_YOUR GOAL_
Give the data again exactly, stopping after the "hsel = tab[:, 8:10]" line.

_STORED DATA_
_____

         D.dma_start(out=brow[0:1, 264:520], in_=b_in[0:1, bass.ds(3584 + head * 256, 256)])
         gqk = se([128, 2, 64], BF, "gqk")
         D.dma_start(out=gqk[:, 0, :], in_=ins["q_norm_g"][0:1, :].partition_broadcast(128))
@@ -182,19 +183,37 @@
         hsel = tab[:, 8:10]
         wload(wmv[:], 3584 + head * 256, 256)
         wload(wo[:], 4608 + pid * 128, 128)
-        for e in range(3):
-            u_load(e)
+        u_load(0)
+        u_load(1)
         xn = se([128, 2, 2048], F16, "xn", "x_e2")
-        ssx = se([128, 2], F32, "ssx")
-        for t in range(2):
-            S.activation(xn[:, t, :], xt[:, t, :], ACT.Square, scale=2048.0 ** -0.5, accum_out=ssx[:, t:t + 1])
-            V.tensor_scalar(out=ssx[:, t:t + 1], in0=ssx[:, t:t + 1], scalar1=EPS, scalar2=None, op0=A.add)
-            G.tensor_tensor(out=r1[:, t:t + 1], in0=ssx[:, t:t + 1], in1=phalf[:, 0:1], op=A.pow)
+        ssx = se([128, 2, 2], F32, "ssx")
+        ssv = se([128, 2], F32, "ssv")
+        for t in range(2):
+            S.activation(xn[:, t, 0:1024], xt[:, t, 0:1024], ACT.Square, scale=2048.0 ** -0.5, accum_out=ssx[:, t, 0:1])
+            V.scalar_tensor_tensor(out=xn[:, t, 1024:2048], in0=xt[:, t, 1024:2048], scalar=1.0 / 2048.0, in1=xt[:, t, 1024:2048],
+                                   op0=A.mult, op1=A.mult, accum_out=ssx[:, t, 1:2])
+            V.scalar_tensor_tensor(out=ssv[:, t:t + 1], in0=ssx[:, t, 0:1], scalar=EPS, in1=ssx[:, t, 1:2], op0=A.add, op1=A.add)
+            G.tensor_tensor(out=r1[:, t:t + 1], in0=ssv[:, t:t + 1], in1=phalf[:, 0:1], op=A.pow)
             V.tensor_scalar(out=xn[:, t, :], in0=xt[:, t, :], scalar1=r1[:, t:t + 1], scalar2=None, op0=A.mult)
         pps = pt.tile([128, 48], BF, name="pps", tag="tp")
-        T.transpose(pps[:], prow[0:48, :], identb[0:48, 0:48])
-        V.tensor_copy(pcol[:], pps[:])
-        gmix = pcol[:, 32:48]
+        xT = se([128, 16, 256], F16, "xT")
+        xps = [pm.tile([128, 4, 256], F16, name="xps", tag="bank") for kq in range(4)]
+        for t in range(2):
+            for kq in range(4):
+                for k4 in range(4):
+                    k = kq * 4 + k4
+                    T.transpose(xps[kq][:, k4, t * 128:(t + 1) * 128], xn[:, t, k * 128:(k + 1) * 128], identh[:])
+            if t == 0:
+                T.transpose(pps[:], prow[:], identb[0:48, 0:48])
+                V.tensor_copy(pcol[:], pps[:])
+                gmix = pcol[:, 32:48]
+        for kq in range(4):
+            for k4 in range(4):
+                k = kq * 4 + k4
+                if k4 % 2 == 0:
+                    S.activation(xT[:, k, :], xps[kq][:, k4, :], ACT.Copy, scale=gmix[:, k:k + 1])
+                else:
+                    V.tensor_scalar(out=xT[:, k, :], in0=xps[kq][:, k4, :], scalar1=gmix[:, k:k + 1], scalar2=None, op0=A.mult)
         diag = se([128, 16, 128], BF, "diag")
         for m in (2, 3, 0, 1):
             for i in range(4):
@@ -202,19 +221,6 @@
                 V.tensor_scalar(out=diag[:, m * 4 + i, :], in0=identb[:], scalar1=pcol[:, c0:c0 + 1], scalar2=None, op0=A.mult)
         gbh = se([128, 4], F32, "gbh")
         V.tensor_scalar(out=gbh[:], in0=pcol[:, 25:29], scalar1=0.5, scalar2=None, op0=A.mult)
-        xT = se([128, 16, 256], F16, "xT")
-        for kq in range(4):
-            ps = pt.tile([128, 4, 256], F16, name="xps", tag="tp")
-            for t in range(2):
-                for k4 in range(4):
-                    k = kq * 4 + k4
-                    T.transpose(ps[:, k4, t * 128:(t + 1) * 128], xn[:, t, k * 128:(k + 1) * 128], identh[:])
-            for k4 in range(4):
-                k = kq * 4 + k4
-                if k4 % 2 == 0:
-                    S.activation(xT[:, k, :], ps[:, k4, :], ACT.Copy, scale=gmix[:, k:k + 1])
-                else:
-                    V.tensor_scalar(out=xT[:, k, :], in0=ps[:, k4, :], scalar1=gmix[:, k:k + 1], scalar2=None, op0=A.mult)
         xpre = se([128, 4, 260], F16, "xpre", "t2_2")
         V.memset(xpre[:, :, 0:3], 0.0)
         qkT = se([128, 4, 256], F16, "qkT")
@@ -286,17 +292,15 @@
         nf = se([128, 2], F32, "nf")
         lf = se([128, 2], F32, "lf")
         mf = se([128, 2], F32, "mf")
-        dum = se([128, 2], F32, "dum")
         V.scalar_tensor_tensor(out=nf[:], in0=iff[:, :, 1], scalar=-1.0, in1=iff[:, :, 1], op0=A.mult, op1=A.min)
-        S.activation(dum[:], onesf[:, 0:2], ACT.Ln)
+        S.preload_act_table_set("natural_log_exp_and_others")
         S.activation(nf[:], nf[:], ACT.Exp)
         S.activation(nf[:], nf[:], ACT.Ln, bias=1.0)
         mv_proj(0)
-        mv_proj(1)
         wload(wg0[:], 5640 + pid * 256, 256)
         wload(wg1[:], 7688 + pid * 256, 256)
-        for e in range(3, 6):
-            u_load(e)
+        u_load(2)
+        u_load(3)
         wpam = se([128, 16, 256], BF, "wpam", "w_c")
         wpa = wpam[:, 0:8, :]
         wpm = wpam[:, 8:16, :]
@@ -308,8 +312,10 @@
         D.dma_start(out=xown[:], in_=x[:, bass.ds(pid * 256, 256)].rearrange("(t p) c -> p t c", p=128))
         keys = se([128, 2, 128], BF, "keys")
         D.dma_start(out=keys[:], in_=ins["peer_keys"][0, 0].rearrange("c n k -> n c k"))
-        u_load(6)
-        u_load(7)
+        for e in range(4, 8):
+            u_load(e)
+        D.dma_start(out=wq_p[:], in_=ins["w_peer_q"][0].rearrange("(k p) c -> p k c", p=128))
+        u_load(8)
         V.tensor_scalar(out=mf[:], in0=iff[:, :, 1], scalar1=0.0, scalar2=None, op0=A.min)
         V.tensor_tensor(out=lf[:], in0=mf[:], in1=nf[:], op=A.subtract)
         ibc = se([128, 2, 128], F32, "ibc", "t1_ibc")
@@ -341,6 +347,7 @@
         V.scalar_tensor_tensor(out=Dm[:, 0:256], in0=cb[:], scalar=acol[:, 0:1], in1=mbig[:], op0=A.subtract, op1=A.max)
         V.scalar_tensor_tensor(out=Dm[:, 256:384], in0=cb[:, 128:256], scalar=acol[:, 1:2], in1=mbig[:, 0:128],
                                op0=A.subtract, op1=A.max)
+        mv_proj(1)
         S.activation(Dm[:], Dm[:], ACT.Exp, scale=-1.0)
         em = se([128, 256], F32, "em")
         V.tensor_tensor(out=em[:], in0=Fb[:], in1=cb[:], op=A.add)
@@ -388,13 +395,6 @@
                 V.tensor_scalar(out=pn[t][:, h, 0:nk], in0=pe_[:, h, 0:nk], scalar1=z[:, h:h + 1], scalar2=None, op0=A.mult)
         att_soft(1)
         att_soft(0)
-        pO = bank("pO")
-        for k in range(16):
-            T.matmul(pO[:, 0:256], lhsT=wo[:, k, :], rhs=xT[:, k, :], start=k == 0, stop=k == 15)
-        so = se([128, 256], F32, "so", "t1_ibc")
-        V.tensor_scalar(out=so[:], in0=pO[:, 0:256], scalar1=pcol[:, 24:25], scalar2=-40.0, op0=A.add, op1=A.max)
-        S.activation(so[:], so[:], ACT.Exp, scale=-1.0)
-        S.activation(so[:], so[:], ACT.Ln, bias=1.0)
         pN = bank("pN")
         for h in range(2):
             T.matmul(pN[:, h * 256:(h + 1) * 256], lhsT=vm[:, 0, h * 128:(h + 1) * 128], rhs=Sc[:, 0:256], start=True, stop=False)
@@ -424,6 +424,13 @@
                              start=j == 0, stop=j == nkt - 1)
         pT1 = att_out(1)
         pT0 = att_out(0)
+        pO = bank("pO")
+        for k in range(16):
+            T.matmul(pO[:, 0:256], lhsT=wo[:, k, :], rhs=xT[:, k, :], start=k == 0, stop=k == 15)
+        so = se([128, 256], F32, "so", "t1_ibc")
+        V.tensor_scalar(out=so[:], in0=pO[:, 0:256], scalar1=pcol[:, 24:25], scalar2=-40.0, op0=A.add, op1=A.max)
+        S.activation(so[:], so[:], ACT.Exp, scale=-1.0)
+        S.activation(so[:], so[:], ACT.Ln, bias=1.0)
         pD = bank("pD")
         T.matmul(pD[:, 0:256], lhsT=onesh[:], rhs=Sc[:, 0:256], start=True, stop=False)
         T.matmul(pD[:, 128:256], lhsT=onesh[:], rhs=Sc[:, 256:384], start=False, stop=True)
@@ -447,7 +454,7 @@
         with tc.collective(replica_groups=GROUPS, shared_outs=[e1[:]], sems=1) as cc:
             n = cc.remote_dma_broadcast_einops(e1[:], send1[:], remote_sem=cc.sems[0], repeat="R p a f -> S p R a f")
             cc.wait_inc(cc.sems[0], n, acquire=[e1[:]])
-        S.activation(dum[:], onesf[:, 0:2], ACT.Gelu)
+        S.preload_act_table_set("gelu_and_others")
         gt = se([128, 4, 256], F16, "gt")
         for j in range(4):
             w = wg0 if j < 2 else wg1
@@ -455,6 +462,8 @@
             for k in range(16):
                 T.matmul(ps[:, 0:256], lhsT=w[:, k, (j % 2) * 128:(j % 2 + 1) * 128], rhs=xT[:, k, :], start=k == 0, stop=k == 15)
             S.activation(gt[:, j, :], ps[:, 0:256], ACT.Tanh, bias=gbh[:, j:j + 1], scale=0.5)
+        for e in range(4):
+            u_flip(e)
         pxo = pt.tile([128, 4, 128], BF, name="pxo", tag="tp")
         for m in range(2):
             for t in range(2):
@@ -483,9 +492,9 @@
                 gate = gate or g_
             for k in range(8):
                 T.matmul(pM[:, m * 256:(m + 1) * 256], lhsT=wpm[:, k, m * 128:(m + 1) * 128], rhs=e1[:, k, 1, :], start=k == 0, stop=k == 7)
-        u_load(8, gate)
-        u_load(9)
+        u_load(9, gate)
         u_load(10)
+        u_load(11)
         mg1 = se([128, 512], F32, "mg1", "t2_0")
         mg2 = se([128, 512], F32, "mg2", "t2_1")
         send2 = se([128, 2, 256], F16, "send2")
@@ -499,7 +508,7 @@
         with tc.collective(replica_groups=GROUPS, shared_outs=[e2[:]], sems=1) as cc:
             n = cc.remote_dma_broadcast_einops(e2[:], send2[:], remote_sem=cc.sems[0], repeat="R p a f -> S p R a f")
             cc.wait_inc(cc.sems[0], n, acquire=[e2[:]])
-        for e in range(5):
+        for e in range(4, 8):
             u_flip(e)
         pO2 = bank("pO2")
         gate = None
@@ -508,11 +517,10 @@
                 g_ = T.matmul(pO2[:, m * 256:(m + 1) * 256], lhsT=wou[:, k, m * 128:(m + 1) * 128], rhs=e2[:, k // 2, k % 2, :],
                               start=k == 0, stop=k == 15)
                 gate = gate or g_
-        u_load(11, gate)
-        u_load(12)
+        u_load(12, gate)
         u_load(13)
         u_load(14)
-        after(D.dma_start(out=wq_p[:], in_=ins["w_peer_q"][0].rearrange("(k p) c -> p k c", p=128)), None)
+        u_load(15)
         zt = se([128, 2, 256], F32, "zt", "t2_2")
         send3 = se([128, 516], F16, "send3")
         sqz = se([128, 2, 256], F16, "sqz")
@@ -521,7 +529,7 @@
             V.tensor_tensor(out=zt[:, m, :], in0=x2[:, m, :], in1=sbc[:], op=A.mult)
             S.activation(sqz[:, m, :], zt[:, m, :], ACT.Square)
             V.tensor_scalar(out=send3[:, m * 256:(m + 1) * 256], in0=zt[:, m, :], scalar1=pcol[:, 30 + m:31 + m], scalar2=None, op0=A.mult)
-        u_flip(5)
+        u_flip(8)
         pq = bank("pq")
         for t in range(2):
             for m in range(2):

_____

_TASK OUTPUT_
         D.dma_start(out=brow[0:1, 264:520], in_=b_in[0:1, bass.ds(3584 + head * 256, 256)])
         gqk = se([128, 2, 64], BF, "gqk")
         D.dma_start(out=gqk[:, 0, :], in_=ins["q_norm_g"][0:1, :].partition_broadcast(128))
@@ -182,19 +183,37 @@
         hsel = tab[:, 8:10]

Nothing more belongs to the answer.